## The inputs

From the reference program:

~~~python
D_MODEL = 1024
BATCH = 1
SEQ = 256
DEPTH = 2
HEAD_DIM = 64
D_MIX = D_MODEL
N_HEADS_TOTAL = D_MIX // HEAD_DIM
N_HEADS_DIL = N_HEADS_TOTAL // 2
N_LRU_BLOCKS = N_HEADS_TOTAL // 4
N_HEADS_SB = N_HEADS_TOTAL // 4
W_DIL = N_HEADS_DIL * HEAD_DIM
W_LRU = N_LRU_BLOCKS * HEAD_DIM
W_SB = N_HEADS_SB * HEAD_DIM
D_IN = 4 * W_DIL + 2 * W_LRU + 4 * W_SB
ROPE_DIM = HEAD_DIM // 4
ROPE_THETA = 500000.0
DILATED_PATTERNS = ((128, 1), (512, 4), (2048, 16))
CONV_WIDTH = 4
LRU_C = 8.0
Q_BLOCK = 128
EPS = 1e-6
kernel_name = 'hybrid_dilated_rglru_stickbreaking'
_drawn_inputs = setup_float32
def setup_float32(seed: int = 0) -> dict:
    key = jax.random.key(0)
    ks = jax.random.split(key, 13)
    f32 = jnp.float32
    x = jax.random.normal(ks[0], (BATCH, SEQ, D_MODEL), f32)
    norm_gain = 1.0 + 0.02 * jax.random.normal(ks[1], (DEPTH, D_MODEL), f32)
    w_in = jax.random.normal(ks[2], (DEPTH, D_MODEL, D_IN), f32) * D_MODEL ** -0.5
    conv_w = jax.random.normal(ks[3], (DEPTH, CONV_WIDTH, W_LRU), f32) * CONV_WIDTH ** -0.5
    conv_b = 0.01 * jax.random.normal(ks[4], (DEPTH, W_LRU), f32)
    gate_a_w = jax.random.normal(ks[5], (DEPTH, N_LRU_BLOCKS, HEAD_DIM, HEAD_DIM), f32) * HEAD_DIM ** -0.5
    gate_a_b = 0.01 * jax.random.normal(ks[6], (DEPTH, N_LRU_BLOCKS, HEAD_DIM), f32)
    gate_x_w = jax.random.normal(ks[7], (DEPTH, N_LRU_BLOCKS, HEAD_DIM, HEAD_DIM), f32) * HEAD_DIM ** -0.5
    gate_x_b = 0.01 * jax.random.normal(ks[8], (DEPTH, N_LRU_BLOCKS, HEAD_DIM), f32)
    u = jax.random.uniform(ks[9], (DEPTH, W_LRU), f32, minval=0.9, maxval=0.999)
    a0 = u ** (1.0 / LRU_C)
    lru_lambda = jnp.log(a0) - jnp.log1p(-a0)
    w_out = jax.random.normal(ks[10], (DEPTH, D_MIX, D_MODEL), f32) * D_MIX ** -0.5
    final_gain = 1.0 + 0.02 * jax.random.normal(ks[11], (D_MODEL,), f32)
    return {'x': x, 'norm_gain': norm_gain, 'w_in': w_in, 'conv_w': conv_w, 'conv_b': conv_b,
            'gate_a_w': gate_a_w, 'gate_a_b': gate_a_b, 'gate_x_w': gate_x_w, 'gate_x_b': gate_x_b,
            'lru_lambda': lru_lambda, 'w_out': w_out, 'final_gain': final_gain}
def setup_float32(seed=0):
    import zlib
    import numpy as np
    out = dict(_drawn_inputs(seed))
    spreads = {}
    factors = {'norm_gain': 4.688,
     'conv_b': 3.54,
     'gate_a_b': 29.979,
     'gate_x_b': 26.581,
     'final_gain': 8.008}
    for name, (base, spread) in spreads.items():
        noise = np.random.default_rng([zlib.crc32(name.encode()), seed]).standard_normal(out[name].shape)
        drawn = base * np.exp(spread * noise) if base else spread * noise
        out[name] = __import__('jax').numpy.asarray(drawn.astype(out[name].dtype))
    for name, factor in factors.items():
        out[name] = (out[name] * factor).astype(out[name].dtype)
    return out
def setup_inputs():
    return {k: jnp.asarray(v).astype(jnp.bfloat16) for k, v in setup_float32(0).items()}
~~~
****************
▶ _WHAT TO PRODUCE_
Would you print exactly, and only, the lines of the data above from the line with "x = jax.random.normal(ks[0], (BATCH, SEQ, D_MODEL), f32)" through the line with "lru_lambda = jnp.log(a0) - jnp.log1p(-a0)", inclusive?

▶ _RESULT FOR THIS EXERCISE_
    x = jax.random.normal(ks[0], (BATCH, SEQ, D_MODEL), f32)
    norm_gain = 1.0 + 0.02 * jax.random.normal(ks[1], (DEPTH, D_MODEL), f32)
    w_in = jax.random.normal(ks[2], (DEPTH, D_MODEL, D_IN), f32) * D_MODEL ** -0.5
    conv_w = jax.random.normal(ks[3], (DEPTH, CONV_WIDTH, W_LRU), f32) * CONV_WIDTH ** -0.5
    conv_b = 0.01 * jax.random.normal(ks[4], (DEPTH, W_LRU), f32)
    gate_a_w = jax.random.normal(ks[5], (DEPTH, N_LRU_BLOCKS, HEAD_DIM, HEAD_DIM), f32) * HEAD_DIM ** -0.5
    gate_a_b = 0.01 * jax.random.normal(ks[6], (DEPTH, N_LRU_BLOCKS, HEAD_DIM), f32)
    gate_x_w = jax.random.normal(ks[7], (DEPTH, N_LRU_BLOCKS, HEAD_DIM, HEAD_DIM), f32) * HEAD_DIM ** -0.5
    gate_x_b = 0.01 * jax.random.normal(ks[8], (DEPTH, N_LRU_BLOCKS, HEAD_DIM), f32)
    u = jax.random.uniform(ks[9], (DEPTH, W_LRU), f32, minval=0.9, maxval=0.999)
    a0 = u ** (1.0 / LRU_C)
    lru_lambda = jnp.log(a0) - jnp.log1p(-a0)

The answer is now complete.